What the task asks: The answer must be every line of the records below that holds the word "memory".

Stored data entries
- Opening Delimiter -

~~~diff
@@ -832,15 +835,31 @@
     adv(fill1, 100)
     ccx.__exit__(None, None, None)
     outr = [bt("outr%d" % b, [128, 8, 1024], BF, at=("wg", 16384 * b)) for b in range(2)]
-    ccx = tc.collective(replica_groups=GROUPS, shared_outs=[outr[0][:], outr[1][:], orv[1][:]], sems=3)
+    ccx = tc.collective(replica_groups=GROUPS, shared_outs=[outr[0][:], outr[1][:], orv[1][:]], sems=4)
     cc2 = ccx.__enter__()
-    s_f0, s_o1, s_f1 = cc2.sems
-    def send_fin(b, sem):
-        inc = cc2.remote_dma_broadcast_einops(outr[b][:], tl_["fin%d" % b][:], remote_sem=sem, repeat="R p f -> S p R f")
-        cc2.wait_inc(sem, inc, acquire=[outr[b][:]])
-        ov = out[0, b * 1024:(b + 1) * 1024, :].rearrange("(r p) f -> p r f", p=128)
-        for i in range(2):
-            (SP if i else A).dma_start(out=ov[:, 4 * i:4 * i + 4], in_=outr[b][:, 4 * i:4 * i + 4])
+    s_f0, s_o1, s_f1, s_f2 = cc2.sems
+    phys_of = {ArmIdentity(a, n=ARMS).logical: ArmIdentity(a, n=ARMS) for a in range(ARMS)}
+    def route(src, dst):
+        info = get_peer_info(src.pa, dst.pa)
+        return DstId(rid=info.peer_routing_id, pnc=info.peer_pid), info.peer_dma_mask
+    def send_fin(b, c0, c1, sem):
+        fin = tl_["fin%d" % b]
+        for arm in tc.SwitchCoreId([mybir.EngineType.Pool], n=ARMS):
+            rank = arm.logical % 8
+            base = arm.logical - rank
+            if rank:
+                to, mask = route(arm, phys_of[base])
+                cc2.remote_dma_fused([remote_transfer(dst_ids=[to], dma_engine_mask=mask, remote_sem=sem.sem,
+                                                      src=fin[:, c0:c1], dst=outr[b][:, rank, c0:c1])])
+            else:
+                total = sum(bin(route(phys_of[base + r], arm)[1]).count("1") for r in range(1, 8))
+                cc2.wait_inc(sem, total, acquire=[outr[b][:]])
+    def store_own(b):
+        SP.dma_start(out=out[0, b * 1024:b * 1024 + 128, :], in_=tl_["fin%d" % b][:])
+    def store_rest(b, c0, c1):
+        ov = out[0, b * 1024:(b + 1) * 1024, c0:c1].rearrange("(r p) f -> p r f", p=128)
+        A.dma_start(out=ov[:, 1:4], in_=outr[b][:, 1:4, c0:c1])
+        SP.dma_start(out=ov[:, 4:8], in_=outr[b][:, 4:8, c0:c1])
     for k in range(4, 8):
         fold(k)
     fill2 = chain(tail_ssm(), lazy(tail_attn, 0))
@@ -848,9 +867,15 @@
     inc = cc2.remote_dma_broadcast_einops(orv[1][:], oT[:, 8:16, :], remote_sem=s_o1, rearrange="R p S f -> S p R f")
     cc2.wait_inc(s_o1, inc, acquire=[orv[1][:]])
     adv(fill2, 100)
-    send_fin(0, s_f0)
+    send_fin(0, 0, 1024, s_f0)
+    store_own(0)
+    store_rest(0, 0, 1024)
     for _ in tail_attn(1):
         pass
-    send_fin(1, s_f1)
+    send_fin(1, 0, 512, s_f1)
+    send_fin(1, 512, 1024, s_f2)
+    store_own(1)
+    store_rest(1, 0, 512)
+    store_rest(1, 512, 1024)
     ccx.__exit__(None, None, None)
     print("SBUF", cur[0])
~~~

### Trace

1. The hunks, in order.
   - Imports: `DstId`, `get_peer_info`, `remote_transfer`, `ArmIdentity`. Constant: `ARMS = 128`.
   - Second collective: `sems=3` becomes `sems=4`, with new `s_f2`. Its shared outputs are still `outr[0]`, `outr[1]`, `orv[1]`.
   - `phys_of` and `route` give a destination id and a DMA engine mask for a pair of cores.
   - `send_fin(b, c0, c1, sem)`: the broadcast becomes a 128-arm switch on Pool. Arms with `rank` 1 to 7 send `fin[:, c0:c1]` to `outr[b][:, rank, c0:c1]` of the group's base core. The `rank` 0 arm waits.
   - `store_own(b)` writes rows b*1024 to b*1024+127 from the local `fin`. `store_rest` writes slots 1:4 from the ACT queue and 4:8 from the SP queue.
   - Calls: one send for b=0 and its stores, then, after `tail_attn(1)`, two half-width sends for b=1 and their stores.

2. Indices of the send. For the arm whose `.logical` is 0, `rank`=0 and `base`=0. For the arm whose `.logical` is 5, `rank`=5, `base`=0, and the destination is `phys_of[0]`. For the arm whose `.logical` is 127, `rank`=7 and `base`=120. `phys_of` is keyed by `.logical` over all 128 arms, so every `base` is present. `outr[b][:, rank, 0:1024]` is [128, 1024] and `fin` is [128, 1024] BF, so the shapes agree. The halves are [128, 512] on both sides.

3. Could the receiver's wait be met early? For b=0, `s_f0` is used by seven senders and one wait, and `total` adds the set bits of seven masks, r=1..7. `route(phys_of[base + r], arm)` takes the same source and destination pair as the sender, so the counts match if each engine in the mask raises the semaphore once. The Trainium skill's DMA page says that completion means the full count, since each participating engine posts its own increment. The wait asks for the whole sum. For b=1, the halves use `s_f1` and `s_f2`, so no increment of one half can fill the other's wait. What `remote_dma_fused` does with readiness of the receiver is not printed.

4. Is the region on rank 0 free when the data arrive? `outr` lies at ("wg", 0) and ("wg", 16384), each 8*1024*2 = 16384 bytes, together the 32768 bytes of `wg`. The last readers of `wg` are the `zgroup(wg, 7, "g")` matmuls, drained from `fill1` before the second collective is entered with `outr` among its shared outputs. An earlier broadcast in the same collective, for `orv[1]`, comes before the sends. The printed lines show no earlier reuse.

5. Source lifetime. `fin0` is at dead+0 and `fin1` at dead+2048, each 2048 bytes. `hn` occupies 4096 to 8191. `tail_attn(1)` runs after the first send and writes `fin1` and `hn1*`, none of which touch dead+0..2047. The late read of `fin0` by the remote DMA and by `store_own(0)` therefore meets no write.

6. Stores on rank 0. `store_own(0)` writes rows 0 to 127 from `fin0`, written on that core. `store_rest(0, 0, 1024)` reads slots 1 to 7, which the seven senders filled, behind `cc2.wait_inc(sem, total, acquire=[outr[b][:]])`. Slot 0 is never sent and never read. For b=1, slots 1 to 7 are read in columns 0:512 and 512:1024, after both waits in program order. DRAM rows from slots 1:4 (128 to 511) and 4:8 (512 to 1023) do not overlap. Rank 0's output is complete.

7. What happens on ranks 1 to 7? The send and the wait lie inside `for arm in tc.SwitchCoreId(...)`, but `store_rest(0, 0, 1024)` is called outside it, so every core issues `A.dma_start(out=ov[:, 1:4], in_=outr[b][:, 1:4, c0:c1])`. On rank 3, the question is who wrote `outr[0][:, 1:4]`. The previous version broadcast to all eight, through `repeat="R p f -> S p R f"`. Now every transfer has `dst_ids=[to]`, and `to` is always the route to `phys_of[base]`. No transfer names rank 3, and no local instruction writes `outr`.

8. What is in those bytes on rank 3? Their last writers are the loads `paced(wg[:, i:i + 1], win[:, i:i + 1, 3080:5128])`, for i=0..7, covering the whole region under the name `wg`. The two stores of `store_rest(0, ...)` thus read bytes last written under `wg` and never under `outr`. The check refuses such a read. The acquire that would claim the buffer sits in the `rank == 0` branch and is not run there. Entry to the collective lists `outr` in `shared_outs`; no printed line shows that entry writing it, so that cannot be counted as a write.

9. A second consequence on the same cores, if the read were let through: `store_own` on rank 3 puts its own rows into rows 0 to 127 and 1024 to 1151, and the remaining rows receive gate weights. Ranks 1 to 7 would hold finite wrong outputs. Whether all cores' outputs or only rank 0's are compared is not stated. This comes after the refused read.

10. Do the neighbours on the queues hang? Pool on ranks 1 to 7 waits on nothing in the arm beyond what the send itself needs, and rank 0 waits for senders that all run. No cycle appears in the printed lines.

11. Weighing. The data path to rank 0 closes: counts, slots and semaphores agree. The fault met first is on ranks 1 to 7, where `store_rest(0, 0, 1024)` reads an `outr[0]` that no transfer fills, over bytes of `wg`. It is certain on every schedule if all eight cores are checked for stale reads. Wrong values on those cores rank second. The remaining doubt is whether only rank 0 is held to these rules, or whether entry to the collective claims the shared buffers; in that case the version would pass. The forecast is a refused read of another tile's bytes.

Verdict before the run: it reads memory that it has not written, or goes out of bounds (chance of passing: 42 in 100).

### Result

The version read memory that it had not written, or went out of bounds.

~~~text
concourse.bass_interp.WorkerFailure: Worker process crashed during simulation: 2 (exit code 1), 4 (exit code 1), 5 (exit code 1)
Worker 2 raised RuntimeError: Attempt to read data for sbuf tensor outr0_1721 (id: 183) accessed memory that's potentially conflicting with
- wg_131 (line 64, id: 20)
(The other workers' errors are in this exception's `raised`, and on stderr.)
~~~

- Closing Delimiter -
- Opening Delimiter -

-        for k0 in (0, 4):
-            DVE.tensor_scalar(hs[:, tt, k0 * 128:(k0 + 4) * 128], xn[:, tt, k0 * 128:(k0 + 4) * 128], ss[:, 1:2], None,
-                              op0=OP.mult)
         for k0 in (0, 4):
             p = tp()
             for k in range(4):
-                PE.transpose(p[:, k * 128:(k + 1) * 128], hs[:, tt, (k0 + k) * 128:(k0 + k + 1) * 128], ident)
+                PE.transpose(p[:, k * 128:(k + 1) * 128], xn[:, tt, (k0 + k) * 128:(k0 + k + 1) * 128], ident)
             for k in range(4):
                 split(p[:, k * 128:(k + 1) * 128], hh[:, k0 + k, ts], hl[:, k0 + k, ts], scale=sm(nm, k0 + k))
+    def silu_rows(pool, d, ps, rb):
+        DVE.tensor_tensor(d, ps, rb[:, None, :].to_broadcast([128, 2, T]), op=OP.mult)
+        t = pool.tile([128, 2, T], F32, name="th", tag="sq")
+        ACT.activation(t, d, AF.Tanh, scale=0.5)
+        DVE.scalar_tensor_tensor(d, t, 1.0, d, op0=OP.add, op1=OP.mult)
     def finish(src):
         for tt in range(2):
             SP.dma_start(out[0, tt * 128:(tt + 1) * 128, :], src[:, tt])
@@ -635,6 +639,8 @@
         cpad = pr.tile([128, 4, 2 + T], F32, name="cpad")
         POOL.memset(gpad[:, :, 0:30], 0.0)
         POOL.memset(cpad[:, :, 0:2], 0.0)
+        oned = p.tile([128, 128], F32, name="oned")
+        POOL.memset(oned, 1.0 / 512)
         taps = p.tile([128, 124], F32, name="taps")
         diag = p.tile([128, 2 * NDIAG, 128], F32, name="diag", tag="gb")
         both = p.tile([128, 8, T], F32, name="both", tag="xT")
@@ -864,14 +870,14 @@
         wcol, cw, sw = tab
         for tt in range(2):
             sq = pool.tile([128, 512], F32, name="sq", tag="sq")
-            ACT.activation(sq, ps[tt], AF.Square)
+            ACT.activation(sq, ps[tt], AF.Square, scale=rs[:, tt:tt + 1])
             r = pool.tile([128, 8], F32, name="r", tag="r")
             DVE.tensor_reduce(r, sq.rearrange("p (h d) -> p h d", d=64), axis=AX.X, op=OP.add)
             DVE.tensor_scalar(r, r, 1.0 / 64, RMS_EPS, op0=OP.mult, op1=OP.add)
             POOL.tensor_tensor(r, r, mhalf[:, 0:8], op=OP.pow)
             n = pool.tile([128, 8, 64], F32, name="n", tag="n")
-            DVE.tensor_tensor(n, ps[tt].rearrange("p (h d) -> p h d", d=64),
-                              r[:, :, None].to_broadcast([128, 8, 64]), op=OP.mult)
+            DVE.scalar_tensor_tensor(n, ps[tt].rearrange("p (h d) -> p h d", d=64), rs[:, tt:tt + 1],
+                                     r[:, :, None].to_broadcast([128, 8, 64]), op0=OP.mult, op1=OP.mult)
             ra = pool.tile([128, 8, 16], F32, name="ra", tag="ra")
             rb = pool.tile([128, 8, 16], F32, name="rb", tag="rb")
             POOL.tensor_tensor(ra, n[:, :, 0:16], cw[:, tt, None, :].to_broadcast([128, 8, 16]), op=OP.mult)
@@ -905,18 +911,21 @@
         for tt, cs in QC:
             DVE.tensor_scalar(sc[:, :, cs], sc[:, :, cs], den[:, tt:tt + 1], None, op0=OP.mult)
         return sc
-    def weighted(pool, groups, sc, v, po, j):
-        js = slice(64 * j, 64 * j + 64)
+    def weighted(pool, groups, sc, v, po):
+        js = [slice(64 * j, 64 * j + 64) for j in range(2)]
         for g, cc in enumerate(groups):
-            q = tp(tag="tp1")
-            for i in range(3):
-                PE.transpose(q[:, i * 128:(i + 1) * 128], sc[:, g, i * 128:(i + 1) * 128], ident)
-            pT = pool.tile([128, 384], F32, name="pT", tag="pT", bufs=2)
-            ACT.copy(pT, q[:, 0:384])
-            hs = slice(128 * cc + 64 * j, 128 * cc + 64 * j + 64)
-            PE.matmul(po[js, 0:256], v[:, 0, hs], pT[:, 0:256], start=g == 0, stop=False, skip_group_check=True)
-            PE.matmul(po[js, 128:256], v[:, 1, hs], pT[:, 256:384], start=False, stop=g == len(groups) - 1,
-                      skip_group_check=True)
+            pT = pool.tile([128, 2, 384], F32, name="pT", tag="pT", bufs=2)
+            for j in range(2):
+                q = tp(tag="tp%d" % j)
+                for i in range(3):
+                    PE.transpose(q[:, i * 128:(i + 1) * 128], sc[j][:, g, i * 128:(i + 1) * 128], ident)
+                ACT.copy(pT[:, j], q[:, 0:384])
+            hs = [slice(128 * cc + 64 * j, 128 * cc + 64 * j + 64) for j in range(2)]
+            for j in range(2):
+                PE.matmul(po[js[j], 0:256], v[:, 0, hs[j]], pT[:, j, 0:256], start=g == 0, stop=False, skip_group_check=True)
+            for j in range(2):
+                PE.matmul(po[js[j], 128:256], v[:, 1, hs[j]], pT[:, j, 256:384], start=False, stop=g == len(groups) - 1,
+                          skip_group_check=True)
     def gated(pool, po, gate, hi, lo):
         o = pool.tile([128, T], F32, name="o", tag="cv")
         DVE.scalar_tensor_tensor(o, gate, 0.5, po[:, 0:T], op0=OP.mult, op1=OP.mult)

- Closing Delimiter -

Expected output:
Verdict before the run: it reads memory that it has not written, or goes out of bounds (chance of passing: 42 in 100).
The version read memory that it had not written, or went out of bounds.
Worker 2 raised RuntimeError: Attempt to read data for sbuf tensor outr0_1721 (id: 183) accessed memory that's potentially conflicting with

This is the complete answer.